Dataset excerpts
· · · ·

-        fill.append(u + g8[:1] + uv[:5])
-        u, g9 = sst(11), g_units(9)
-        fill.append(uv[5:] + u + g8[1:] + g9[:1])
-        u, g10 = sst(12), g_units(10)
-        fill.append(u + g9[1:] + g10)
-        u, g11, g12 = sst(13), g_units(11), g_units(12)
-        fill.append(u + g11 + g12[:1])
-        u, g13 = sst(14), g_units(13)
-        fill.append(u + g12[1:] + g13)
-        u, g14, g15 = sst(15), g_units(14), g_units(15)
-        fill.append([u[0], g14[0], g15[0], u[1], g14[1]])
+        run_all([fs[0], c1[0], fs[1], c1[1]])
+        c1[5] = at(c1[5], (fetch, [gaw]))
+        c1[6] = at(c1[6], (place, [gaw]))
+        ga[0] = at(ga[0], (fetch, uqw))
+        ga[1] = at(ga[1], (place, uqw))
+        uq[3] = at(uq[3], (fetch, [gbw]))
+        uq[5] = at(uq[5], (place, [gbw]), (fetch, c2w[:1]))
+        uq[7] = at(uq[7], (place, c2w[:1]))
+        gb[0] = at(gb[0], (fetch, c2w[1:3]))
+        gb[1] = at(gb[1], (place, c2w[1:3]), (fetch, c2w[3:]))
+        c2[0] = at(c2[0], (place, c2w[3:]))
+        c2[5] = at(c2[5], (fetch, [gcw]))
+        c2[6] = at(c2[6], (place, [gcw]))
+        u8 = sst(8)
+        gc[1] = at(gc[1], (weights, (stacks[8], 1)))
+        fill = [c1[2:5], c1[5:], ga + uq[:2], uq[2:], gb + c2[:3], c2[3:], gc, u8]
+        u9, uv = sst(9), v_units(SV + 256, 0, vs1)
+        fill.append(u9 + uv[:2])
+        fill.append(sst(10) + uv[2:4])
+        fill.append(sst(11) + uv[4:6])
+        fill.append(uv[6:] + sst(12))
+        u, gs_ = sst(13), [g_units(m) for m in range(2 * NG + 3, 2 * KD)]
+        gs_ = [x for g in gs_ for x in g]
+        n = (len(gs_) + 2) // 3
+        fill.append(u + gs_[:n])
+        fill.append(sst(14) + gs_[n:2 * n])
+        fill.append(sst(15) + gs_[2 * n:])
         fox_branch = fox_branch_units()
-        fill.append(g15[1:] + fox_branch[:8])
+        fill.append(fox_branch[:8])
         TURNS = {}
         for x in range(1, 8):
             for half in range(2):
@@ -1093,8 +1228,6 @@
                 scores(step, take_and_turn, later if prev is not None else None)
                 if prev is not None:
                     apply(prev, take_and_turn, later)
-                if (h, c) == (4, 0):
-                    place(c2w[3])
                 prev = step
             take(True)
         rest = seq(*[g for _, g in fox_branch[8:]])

· · · ·

=== Task requirements ===
For the entries above, transcribe precisely the lines from the one with "apply(prev, take_and_turn, later)" through the end, including both.

=== Exercise solution ===
                     apply(prev, take_and_turn, later)
-                if (h, c) == (4, 0):
-                    place(c2w[3])
                 prev = step
             take(True)
         rest = seq(*[g for _, g in fox_branch[8:]])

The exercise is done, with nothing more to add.